START Supplied data

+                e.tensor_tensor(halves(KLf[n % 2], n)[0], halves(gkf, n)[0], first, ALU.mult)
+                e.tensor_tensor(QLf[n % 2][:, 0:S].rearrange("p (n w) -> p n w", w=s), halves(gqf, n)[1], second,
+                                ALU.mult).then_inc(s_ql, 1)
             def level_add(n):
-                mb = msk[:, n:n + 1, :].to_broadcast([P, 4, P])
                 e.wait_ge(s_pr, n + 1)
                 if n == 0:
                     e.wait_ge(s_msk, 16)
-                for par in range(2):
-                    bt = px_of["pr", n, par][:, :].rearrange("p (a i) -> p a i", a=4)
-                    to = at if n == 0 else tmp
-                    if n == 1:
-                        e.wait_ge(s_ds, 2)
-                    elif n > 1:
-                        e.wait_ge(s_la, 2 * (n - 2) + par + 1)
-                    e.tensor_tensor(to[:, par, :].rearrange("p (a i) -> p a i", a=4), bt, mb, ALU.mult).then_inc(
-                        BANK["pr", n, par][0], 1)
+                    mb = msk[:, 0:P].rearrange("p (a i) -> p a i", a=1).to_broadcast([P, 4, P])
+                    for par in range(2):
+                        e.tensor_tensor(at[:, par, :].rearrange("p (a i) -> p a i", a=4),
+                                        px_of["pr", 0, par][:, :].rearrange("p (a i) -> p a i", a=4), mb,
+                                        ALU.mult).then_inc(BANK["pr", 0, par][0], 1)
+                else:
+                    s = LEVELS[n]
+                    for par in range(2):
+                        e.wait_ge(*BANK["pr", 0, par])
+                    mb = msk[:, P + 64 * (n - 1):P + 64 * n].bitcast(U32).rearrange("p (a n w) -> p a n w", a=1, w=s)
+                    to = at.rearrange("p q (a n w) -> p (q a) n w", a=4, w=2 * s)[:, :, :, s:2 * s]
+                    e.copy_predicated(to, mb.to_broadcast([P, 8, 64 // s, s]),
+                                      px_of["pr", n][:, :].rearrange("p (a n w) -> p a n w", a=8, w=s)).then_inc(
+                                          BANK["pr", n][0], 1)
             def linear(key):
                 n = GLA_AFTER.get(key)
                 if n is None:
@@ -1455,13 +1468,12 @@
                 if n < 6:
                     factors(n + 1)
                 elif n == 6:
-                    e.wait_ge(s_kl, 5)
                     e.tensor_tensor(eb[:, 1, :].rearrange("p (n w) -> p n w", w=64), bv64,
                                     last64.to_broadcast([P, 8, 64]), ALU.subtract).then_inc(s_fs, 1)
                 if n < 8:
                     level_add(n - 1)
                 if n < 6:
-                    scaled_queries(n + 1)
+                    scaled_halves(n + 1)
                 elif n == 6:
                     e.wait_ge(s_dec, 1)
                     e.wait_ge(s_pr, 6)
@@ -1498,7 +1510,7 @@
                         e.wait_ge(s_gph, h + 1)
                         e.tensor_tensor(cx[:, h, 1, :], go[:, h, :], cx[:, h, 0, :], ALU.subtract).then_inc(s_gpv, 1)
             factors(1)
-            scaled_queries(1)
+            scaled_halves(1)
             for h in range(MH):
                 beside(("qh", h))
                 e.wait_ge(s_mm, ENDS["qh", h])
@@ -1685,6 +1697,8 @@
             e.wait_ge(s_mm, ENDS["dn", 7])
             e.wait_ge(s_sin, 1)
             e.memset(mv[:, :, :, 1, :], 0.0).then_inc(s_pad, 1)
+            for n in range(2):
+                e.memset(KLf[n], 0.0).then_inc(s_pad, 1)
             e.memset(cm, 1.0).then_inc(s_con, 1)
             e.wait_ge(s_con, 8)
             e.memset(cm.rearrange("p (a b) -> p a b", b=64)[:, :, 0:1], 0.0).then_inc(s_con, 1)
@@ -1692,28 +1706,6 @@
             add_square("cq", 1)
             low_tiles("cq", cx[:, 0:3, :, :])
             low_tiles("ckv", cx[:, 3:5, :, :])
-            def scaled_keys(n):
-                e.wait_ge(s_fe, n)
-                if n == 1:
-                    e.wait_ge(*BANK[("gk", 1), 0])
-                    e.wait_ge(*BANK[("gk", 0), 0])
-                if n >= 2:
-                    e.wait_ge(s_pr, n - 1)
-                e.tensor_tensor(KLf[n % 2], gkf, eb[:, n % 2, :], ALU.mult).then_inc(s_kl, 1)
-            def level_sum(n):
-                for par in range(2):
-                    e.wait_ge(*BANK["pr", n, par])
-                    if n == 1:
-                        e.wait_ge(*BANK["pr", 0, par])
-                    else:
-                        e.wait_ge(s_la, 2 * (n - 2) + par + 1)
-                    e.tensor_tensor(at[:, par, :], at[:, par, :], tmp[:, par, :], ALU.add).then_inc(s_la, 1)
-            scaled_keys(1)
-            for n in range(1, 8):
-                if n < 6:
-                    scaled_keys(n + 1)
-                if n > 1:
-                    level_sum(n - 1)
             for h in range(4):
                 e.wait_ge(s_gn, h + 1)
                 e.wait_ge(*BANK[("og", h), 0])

END Supplied data
START Supplied data

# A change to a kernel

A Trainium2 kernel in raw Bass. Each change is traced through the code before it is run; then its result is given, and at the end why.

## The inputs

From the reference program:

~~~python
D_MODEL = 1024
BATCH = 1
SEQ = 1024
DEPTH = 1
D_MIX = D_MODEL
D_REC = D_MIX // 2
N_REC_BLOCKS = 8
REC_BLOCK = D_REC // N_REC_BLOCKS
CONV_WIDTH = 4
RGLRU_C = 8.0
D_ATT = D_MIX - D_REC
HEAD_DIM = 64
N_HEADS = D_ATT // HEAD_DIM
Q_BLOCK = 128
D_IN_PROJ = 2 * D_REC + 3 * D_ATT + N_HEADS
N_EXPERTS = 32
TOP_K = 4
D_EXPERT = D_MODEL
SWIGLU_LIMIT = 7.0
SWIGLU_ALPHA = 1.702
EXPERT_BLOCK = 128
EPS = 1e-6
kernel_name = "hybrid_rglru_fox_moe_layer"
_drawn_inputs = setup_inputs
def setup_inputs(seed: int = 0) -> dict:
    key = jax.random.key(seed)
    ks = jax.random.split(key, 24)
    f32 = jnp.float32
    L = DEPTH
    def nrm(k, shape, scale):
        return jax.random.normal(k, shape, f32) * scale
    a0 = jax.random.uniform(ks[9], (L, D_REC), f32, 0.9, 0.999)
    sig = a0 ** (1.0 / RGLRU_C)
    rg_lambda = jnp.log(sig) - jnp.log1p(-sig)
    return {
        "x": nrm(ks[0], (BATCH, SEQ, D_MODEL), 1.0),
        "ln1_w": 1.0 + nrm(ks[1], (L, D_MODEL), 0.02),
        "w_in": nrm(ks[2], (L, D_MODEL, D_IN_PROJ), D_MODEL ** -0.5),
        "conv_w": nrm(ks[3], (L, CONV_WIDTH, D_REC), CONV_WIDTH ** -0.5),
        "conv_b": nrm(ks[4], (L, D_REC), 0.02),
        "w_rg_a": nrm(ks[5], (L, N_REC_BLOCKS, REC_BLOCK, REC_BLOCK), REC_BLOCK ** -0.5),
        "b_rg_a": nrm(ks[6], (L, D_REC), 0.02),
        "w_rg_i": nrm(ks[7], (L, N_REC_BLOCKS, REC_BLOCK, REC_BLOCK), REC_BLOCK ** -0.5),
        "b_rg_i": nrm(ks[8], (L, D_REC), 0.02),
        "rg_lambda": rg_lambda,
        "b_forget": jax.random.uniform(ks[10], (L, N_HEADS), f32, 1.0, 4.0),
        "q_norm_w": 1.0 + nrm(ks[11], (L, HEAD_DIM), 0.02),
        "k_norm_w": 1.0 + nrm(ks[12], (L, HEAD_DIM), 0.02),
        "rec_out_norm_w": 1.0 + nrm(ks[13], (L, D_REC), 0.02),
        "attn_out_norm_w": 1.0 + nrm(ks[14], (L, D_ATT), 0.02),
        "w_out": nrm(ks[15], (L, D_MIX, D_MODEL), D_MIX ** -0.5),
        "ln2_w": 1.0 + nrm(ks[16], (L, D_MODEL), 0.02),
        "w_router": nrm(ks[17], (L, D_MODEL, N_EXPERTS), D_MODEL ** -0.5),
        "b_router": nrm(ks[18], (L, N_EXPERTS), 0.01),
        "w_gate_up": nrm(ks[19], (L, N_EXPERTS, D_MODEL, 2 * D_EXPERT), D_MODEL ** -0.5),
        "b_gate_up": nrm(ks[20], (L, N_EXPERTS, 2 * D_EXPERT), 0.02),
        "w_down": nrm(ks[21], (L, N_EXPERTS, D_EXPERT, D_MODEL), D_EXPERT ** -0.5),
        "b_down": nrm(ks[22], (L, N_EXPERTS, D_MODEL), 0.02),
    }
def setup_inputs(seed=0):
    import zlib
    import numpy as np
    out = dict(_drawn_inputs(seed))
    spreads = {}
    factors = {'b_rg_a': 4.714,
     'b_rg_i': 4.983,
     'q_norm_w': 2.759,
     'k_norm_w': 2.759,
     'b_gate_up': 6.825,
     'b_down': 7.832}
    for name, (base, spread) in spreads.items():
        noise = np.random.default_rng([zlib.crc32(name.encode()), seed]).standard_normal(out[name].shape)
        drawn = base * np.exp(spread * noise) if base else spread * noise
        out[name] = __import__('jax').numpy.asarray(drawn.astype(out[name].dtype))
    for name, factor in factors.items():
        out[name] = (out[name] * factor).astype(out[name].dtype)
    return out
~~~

END Supplied data

### Prompt
Look through the entries above. Copy out every line holding the word "factors".

### Your solution
                     factors(n + 1)
             factors(1)
    factors = {'b_rg_a': 4.714,
    for name, factor in factors.items():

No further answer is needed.